### WHAT TO DO
A single figure is wanted: the count of lines below containing the string "follows".

Items from a data source:
+===+

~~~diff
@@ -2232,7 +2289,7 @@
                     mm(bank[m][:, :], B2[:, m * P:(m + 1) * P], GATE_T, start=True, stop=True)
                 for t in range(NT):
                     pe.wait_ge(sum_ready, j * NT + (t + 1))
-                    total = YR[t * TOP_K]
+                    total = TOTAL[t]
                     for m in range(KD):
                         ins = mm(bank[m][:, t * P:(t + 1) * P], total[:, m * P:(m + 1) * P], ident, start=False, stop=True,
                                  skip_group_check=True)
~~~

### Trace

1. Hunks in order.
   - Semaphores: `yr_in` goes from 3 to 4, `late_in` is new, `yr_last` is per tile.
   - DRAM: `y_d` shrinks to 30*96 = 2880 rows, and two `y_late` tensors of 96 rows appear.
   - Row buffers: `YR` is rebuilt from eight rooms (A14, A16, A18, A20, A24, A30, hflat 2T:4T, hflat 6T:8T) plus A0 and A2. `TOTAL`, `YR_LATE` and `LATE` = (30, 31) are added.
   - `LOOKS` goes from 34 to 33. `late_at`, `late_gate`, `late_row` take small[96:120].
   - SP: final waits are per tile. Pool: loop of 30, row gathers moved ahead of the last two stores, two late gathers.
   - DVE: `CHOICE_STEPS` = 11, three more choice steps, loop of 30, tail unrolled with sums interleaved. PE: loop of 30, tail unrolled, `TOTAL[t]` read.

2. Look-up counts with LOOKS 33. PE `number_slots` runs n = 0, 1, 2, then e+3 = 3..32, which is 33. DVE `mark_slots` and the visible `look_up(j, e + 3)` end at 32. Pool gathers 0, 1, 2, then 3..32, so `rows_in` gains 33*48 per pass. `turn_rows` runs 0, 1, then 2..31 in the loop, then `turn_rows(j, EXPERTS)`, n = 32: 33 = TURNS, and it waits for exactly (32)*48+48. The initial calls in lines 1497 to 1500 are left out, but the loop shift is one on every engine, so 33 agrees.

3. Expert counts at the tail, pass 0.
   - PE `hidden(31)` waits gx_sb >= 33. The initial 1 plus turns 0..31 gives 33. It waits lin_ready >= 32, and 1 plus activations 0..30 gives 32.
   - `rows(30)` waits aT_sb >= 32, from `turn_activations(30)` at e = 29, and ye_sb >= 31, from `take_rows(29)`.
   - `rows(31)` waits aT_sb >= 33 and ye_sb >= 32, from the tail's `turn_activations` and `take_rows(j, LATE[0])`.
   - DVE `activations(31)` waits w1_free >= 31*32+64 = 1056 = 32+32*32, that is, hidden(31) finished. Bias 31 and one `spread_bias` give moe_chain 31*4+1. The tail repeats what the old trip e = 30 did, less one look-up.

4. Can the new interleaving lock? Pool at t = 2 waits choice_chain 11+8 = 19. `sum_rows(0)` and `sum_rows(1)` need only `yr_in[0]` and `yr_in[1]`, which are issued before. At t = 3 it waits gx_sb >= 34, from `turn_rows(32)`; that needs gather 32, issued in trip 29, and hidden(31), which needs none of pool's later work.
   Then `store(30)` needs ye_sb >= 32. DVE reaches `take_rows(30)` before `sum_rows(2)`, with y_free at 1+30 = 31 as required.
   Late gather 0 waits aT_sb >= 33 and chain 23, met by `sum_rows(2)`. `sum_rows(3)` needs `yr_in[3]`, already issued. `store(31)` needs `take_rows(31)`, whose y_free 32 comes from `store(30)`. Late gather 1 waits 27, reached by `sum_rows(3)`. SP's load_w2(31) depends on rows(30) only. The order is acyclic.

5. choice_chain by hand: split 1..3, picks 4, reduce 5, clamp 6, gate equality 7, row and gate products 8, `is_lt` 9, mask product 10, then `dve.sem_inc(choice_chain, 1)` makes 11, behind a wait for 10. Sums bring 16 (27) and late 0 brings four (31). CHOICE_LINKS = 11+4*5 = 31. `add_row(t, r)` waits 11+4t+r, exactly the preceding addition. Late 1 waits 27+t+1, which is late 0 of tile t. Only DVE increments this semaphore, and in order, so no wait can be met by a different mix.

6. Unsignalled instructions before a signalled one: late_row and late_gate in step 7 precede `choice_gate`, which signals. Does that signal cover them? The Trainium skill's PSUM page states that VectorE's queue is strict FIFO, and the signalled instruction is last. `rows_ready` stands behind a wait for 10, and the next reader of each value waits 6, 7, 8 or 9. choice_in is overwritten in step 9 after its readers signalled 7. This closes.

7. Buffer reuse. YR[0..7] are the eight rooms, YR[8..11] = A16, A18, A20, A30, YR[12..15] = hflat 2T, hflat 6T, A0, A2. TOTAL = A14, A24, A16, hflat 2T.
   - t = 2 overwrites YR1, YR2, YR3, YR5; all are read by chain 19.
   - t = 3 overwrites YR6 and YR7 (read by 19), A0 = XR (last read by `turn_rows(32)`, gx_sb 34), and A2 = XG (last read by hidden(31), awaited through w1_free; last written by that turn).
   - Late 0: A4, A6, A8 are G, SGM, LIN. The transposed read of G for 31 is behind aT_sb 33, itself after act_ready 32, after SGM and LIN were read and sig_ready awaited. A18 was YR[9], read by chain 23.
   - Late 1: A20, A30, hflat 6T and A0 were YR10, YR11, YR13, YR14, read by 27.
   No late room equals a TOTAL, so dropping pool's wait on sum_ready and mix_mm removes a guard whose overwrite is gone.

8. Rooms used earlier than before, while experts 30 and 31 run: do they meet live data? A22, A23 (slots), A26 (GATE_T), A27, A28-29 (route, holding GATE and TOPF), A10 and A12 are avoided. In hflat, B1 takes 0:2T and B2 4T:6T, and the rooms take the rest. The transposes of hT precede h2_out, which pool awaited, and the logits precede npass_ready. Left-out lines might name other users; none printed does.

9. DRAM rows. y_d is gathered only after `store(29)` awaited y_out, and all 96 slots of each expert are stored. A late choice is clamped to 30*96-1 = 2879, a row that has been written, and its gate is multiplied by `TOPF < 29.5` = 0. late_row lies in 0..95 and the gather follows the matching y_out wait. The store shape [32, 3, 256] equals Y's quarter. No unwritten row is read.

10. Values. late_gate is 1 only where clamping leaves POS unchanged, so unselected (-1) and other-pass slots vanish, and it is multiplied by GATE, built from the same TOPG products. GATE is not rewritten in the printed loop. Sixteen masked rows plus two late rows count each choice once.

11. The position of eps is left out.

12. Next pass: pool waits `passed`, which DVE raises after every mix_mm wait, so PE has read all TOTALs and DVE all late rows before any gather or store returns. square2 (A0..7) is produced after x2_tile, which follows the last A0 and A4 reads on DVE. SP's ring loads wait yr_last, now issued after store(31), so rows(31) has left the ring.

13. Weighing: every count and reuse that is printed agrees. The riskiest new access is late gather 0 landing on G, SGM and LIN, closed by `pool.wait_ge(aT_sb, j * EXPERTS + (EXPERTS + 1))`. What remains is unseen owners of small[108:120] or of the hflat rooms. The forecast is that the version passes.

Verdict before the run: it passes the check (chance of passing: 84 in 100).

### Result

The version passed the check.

+===+

### RESPONSE AREA
2